_Exercise prompt:_ Give again, word for word, each line below starting at the one that contains "- The forecast" and ending at the one that contains "took 3481.21 us.".

_Input data:_

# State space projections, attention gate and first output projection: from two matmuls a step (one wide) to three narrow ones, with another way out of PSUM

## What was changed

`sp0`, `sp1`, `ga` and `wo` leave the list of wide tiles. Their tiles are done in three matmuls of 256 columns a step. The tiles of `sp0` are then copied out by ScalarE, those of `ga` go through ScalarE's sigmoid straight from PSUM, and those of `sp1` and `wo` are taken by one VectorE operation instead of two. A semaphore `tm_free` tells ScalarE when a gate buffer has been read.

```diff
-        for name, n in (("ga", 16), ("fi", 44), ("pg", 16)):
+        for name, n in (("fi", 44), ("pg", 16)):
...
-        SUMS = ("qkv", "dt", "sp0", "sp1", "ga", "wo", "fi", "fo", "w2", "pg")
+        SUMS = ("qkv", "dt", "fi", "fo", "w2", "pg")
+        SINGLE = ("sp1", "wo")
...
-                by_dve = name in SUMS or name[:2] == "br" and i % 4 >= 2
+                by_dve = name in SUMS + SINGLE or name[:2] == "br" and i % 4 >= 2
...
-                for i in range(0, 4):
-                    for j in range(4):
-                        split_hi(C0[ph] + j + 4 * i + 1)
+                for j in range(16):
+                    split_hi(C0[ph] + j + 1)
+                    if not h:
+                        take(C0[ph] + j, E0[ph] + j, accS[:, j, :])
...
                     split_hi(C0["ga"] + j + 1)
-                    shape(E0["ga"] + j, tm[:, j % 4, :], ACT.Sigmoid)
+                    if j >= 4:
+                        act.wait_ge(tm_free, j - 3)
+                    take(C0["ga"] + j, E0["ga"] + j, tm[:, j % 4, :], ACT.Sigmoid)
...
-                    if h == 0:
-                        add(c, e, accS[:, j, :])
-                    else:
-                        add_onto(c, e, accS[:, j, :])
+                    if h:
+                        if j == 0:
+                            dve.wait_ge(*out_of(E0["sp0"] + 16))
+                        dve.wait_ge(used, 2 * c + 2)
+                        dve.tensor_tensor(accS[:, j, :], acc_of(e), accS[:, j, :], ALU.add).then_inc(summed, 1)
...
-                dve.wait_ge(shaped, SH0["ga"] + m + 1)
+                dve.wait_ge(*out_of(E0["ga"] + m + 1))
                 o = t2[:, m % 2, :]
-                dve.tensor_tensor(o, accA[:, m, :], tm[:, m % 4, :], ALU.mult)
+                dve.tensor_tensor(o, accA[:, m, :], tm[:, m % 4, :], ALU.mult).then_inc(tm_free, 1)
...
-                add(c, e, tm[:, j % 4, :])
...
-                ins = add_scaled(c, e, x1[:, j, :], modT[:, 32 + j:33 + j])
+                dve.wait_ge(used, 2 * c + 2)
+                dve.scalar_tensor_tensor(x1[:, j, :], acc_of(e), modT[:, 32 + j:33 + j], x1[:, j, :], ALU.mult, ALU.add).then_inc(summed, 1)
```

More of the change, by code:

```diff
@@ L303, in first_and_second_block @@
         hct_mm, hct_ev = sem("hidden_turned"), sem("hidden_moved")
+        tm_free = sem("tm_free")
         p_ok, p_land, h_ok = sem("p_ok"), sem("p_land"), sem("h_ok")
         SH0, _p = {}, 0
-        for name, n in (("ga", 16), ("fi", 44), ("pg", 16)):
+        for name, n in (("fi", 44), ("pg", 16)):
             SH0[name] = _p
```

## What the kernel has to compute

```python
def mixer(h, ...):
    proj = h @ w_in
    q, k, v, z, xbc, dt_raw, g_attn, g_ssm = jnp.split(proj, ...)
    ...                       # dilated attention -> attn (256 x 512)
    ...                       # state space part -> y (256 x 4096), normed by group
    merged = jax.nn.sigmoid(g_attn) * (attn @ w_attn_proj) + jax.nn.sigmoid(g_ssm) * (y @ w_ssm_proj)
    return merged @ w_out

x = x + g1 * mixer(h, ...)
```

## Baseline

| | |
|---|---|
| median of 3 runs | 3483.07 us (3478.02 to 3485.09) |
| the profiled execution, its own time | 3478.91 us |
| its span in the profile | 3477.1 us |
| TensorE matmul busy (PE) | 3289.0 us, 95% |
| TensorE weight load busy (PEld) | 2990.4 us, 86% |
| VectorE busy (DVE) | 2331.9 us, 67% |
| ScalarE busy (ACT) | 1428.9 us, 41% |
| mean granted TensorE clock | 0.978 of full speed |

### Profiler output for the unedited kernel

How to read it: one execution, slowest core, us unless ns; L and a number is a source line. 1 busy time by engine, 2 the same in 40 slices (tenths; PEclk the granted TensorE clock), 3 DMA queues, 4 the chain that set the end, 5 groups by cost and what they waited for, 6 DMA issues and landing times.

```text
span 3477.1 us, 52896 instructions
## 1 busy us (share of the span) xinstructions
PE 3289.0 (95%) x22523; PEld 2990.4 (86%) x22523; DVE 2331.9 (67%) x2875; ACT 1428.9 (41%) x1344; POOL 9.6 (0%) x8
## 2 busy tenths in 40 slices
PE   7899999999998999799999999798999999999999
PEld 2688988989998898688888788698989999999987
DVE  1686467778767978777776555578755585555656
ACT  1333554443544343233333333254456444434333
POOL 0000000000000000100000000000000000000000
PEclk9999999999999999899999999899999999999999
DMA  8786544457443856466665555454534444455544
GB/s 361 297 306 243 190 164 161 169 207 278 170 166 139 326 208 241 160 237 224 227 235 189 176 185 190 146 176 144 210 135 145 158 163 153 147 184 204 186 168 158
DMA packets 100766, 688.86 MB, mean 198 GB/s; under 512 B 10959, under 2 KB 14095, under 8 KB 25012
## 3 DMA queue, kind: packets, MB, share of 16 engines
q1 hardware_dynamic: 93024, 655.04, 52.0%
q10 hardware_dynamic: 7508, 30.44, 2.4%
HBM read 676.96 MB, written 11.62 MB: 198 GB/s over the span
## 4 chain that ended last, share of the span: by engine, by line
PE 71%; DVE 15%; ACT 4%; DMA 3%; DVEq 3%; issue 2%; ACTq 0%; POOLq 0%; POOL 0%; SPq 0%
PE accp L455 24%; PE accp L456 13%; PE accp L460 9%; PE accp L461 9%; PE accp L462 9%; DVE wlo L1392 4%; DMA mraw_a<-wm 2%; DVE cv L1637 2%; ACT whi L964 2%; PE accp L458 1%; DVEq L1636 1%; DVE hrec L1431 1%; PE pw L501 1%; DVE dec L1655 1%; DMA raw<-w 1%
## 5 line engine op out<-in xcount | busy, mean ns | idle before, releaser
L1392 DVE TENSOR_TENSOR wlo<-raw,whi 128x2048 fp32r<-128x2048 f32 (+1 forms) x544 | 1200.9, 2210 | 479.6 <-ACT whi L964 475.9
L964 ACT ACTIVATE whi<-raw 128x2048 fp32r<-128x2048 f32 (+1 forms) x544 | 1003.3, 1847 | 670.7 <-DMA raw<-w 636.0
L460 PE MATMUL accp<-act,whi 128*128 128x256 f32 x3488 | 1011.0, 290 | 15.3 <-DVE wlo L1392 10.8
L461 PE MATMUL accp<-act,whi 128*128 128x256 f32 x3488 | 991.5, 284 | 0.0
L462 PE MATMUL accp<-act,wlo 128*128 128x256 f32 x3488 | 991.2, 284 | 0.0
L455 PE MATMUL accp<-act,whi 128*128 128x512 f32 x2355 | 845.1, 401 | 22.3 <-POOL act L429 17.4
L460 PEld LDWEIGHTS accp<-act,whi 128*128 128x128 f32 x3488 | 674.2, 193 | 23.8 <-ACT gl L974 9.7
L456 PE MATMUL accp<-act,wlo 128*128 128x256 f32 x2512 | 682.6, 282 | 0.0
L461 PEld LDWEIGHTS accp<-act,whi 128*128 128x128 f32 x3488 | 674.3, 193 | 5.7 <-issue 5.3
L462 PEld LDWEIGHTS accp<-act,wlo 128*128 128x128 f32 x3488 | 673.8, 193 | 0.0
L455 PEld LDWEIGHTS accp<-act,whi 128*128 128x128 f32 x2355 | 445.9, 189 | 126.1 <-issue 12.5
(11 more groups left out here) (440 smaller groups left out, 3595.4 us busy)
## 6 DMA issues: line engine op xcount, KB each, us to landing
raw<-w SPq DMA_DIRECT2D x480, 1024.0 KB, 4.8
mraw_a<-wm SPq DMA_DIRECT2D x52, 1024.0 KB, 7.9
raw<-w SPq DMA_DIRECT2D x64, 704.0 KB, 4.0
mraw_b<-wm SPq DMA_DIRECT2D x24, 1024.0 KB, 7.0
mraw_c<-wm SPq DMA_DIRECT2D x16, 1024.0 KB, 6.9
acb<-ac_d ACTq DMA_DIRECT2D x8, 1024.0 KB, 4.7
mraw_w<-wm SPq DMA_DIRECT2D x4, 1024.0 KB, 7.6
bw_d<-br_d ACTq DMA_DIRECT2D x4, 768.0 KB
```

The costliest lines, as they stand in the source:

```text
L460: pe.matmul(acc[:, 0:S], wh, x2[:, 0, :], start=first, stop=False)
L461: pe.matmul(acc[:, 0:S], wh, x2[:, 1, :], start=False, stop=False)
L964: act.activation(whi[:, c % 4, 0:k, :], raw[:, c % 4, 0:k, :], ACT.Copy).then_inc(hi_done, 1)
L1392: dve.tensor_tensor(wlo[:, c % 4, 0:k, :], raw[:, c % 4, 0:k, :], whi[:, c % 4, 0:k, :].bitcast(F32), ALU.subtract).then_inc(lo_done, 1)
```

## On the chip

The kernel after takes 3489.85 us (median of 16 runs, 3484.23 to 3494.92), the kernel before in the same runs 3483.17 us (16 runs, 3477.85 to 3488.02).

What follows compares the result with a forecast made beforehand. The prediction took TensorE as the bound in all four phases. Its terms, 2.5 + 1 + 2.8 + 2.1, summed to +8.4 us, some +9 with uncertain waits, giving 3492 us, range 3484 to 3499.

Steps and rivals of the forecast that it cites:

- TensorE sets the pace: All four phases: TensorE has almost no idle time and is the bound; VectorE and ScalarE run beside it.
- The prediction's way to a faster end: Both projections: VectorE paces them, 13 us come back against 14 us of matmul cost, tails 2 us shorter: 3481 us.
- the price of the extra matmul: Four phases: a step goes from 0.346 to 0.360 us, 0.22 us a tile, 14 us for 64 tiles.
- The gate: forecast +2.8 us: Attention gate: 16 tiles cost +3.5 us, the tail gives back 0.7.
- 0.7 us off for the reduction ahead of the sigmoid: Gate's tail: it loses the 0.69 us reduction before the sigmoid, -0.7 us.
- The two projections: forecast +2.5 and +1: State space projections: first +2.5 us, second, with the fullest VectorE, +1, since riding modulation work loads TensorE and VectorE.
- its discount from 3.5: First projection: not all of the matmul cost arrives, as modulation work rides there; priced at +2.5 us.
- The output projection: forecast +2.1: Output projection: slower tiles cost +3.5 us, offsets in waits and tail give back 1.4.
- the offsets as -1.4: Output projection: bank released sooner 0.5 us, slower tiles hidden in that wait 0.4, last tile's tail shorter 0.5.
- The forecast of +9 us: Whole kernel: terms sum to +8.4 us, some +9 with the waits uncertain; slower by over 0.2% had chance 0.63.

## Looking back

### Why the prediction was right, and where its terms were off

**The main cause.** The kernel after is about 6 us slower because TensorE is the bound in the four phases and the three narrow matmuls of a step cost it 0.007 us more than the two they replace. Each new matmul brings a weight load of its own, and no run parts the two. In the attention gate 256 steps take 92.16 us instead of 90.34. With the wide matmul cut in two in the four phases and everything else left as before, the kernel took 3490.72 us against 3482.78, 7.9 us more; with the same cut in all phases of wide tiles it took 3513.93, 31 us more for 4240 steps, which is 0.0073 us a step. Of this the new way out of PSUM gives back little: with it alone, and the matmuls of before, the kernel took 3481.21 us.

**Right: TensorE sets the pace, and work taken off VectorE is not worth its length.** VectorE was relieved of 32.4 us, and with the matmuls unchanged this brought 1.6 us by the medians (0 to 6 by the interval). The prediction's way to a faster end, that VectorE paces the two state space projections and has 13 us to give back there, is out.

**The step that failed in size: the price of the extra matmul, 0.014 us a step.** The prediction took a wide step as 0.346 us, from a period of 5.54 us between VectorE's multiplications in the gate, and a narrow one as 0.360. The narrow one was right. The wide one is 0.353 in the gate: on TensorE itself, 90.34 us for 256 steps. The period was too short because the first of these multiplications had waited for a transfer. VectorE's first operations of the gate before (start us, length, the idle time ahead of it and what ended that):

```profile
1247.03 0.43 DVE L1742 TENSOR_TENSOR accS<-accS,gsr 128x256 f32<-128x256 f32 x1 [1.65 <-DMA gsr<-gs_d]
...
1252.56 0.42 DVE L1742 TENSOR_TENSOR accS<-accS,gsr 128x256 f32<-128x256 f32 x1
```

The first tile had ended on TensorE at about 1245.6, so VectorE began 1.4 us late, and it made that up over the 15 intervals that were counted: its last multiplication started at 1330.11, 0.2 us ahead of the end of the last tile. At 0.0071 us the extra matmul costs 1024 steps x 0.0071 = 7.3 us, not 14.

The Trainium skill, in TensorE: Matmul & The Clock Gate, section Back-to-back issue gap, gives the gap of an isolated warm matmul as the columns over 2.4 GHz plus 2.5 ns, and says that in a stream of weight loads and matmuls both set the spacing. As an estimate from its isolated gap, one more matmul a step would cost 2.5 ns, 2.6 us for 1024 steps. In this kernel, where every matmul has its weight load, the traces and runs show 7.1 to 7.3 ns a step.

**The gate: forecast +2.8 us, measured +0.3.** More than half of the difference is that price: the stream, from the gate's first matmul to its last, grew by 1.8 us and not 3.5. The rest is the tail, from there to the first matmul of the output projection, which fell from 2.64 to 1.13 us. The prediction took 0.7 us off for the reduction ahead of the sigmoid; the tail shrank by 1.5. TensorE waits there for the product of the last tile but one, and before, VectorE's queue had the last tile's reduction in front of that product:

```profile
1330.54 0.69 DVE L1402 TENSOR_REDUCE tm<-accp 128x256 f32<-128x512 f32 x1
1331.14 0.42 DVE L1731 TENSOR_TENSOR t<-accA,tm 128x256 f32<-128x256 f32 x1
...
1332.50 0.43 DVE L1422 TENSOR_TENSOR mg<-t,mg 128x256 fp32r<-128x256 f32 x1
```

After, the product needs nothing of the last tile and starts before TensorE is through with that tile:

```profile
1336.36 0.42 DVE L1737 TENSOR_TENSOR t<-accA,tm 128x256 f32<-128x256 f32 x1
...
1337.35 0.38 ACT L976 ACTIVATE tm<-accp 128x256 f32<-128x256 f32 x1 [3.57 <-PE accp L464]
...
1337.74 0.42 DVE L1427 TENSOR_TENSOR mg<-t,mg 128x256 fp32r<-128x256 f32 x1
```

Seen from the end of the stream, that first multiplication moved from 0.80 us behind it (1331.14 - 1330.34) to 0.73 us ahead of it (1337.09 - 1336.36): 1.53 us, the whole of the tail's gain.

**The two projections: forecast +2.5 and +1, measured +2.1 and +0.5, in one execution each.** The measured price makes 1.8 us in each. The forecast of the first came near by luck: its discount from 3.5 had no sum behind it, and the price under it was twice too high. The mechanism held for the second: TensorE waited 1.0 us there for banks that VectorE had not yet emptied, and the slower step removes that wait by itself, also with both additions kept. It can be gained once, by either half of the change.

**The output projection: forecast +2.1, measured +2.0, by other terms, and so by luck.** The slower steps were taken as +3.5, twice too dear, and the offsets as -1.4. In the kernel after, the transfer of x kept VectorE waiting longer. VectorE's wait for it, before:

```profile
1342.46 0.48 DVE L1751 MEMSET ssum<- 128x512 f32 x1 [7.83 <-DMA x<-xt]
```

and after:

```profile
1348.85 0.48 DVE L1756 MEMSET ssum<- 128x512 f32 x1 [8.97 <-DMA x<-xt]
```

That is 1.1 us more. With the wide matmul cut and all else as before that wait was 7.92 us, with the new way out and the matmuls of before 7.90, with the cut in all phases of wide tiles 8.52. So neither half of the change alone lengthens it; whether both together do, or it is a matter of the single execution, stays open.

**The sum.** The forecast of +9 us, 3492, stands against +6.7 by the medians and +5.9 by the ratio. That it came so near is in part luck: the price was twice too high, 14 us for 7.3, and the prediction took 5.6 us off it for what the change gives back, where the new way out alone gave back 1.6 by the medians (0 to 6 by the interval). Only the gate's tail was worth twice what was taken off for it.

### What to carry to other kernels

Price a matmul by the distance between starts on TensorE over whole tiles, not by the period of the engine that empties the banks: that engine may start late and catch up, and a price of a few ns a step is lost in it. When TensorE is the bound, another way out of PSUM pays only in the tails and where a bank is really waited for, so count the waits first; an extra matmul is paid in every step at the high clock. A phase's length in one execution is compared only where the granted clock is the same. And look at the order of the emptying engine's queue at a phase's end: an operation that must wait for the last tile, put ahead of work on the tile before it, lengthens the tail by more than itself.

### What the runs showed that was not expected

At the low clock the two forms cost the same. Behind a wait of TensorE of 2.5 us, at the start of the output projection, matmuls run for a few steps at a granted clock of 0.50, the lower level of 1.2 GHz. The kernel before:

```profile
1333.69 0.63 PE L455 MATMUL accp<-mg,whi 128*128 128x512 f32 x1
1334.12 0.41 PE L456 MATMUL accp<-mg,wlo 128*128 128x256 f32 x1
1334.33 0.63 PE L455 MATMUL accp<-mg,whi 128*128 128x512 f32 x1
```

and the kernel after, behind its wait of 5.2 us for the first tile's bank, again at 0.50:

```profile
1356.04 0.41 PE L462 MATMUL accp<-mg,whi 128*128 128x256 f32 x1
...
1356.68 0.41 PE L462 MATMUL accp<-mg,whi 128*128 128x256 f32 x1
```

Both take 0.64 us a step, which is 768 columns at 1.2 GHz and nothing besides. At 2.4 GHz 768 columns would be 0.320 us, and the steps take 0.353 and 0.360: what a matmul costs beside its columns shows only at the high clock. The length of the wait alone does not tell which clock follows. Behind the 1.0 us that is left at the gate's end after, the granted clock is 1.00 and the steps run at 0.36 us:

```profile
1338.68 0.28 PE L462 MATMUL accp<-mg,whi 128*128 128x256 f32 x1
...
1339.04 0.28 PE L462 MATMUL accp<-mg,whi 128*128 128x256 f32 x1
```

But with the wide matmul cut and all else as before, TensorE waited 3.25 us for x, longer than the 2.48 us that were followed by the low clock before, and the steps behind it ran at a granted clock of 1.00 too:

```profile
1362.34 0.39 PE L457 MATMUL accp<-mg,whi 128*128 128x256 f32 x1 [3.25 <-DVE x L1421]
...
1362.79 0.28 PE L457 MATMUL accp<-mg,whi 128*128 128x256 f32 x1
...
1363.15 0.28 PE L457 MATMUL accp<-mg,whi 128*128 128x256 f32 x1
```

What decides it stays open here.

_Exercise answer:_
- The forecast of +9 us: Whole kernel: terms sum to +8.4 us, some +9 with the waits uncertain; slower by over 0.2% had chance 0.63.

## Looking back

### Why the prediction was right, and where its terms were off

**The main cause.** The kernel after is about 6 us slower because TensorE is the bound in the four phases and the three narrow matmuls of a step cost it 0.007 us more than the two they replace. Each new matmul brings a weight load of its own, and no run parts the two. In the attention gate 256 steps take 92.16 us instead of 90.34. With the wide matmul cut in two in the four phases and everything else left as before, the kernel took 3490.72 us against 3482.78, 7.9 us more; with the same cut in all phases of wide tiles it took 3513.93, 31 us more for 4240 steps, which is 0.0073 us a step. Of this the new way out of PSUM gives back little: with it alone, and the matmuls of before, the kernel took 3481.21 us.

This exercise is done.